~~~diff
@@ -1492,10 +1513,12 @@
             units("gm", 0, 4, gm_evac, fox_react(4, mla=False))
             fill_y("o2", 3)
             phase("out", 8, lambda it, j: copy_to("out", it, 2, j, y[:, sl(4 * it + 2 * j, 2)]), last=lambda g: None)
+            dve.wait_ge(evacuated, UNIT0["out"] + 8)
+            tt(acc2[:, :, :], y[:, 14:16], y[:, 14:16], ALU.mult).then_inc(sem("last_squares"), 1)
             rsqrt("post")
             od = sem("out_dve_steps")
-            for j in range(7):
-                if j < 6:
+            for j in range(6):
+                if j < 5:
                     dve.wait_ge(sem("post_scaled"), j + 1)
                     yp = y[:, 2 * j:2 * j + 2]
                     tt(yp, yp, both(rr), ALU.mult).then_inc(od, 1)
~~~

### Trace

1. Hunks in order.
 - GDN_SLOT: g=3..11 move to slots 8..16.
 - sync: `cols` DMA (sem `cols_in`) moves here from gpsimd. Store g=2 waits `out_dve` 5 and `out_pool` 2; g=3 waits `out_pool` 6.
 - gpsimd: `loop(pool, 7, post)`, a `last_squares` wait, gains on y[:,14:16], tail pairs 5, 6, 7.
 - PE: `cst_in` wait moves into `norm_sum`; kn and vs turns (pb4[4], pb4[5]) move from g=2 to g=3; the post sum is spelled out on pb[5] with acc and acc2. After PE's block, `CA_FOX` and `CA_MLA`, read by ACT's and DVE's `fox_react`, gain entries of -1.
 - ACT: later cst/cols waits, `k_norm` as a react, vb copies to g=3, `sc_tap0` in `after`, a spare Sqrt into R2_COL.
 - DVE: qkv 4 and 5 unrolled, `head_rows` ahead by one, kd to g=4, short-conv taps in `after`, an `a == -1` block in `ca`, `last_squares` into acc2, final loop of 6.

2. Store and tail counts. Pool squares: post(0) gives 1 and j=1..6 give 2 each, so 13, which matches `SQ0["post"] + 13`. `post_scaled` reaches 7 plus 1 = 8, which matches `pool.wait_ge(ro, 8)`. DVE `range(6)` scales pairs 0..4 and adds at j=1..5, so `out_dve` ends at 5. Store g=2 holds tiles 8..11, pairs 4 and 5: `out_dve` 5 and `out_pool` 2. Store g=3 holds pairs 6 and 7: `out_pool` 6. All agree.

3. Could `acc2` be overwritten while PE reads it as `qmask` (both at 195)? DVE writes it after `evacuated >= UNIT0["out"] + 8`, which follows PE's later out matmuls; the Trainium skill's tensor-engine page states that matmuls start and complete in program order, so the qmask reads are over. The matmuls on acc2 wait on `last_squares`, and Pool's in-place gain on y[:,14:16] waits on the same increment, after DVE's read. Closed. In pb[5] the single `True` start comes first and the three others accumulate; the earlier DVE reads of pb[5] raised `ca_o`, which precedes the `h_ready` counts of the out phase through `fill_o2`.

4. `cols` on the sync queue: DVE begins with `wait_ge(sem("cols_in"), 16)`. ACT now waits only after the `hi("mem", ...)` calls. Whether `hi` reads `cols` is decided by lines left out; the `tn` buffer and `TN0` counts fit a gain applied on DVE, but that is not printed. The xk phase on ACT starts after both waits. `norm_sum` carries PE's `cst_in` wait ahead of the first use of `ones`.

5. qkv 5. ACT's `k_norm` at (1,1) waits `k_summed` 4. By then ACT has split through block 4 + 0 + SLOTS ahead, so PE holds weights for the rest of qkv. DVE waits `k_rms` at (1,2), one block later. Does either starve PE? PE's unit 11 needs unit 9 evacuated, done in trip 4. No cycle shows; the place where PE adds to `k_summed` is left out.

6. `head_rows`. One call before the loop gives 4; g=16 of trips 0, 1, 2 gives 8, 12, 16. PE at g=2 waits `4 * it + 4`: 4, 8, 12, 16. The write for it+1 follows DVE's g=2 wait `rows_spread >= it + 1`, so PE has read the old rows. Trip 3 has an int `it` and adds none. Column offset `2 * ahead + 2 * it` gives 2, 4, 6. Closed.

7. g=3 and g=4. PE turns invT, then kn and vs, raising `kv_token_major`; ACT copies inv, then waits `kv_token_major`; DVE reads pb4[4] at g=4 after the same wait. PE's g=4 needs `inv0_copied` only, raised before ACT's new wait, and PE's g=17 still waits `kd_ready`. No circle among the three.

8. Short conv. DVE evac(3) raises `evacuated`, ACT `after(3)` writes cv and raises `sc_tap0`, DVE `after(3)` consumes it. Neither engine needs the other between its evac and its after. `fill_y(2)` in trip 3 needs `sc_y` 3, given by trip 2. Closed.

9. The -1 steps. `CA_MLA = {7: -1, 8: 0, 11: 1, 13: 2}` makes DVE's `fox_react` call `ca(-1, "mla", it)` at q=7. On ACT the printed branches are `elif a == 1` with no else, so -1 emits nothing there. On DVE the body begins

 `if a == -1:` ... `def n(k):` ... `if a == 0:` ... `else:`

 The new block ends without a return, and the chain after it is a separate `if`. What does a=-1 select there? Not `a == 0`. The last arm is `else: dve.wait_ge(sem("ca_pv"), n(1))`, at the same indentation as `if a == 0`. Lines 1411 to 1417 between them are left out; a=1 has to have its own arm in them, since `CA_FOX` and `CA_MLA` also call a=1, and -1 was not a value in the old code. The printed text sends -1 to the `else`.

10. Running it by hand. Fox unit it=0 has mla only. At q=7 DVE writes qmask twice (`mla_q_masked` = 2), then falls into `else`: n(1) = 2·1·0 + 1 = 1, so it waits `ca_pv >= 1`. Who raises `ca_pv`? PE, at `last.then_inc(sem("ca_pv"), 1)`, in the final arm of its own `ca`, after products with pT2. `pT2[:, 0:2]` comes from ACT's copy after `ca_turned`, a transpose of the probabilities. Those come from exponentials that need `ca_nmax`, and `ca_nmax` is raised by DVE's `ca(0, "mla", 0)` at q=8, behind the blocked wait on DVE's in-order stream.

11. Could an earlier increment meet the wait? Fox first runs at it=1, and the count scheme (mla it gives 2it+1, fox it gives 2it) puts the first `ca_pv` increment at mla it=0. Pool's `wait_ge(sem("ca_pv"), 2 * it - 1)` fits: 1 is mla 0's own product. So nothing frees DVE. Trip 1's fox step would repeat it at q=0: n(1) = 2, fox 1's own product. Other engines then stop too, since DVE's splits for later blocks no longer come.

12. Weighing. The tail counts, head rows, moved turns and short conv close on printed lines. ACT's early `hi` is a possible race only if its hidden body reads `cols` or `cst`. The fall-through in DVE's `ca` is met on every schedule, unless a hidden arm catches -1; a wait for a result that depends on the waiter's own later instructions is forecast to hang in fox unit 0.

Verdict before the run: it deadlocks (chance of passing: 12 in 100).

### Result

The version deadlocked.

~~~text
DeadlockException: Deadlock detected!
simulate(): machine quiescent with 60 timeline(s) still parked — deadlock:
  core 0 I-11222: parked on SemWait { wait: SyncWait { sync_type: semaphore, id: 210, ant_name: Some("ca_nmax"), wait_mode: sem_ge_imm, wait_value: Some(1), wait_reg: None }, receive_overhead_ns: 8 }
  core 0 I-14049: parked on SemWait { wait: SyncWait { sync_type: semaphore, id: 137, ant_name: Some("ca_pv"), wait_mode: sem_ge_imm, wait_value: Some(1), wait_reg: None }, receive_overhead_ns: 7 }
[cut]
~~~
-----
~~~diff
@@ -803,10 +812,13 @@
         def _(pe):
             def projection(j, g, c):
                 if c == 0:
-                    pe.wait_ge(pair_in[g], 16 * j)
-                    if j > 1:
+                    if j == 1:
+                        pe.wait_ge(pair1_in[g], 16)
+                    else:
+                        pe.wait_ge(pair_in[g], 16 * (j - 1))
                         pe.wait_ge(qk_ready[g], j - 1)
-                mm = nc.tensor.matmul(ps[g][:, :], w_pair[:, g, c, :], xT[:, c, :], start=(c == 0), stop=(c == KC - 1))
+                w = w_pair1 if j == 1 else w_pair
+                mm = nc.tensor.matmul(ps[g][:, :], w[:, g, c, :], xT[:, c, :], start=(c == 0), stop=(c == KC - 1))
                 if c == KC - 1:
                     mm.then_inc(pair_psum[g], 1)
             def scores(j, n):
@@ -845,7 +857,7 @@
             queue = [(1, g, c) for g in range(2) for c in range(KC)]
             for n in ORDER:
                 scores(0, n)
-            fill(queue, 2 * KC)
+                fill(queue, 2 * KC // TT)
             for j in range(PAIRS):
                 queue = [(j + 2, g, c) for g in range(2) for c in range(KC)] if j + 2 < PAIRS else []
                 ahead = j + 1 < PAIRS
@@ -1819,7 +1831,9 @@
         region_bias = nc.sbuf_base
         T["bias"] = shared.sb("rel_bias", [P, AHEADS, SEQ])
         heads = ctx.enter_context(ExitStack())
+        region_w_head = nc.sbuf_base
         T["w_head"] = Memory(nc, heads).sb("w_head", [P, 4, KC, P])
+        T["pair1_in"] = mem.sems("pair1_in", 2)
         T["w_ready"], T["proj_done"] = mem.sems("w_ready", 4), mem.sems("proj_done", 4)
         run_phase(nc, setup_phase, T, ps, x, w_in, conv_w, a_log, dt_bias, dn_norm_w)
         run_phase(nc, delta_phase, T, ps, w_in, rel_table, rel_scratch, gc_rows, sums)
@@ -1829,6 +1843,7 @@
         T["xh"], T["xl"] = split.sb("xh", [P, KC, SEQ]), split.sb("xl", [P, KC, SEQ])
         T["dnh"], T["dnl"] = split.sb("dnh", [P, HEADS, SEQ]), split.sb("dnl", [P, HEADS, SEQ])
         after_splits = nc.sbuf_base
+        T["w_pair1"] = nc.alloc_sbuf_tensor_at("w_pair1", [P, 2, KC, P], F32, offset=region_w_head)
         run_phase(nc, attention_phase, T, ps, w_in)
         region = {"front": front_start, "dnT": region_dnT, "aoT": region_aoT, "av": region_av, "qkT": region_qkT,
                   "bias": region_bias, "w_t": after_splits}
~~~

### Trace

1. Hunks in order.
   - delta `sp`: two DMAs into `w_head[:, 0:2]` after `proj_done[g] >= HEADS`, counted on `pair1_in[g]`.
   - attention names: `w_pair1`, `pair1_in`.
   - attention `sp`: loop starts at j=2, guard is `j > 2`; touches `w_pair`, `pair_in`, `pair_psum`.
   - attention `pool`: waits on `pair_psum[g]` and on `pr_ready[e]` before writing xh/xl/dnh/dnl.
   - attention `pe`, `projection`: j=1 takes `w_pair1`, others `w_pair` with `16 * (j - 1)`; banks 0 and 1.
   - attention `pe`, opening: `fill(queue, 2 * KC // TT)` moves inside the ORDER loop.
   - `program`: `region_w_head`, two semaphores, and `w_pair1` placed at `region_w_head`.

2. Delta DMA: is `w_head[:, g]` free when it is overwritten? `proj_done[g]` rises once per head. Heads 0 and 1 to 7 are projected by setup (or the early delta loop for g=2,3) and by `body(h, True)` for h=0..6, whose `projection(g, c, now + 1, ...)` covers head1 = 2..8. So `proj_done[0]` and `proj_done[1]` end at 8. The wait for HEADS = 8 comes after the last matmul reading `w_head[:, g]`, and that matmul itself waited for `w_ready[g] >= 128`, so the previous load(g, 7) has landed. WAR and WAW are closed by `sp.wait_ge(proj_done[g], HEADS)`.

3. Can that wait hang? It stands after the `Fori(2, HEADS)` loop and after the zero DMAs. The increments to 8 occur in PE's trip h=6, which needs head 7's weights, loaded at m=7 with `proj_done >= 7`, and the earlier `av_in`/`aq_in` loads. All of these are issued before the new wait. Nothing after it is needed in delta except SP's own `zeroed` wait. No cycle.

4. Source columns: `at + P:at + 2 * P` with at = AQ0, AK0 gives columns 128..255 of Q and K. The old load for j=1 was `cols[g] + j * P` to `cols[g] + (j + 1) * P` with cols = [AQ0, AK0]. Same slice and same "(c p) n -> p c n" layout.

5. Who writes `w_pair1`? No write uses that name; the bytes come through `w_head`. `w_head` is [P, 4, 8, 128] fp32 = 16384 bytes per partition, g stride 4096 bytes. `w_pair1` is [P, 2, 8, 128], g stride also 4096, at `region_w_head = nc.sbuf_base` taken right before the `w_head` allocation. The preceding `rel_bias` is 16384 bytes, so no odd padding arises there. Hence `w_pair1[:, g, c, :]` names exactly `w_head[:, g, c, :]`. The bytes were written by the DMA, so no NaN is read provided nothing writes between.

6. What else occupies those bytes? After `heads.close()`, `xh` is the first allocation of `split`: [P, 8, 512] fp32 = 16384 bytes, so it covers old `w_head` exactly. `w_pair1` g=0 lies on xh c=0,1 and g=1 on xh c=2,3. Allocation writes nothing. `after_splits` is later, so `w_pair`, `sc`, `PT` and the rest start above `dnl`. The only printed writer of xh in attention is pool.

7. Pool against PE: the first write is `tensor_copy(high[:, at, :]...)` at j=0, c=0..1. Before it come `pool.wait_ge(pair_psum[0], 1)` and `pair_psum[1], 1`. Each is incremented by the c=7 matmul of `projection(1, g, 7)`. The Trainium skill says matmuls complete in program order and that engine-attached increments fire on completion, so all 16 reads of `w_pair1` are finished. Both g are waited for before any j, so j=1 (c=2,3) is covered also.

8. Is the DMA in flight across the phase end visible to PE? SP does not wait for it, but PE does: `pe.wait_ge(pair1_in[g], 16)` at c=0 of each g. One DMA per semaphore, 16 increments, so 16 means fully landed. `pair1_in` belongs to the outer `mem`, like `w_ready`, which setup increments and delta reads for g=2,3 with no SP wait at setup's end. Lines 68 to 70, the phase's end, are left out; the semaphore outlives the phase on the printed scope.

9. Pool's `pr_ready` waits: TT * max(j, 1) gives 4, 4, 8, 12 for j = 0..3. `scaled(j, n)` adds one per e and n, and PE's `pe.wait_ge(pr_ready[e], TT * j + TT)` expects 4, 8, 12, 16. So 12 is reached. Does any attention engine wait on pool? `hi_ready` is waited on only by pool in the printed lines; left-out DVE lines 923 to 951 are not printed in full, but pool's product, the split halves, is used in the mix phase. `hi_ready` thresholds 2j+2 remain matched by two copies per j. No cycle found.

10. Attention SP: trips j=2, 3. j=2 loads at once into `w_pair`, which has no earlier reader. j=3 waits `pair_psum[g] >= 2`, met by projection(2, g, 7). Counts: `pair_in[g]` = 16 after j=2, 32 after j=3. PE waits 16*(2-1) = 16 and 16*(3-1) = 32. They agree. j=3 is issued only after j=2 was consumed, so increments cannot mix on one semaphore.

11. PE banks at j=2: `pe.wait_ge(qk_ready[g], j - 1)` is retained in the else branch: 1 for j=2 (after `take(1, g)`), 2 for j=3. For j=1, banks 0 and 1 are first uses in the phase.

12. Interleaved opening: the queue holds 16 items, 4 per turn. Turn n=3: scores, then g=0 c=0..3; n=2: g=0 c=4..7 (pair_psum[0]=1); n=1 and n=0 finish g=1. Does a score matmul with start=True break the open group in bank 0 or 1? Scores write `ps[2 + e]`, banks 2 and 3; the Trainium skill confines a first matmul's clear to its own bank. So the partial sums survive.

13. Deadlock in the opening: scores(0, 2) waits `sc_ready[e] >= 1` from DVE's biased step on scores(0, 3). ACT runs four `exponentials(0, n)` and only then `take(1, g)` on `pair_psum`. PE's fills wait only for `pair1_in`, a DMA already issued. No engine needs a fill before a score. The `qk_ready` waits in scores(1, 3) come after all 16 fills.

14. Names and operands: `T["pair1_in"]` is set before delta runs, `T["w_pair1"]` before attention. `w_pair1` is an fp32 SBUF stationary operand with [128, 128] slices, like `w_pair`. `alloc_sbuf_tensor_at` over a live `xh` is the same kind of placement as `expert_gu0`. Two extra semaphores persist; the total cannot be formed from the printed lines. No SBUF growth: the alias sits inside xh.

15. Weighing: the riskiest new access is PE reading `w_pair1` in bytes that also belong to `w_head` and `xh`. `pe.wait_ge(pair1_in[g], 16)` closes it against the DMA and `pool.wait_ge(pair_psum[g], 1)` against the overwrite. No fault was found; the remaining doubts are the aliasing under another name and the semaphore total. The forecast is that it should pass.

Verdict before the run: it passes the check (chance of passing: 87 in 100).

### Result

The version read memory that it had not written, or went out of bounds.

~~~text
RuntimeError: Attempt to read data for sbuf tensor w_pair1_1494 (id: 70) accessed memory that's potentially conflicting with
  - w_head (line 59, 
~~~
-----
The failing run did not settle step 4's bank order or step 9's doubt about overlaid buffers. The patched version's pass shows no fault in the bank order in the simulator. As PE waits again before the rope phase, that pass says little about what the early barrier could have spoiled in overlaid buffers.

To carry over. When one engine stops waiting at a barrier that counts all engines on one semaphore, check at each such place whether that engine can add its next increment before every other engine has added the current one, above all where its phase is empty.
-----
All that is wanted is an exact copy of the lines above from the one with "DeadlockException: Deadlock detected!" through the one with "core 0 I-11222: parked", with both ends included.

Written solution
DeadlockException: Deadlock detected!
simulate(): machine quiescent with 60 timeline(s) still parked — deadlock:
  core 0 I-11222: parked on SemWait { wait: SyncWait { sync_type: semaphore, id: 210, ant_name: Some("ca_nmax"), wait_mode: sem_ge_imm, wait_value: Some(1), wait_reg: None }, receive_overhead_ns: 8 }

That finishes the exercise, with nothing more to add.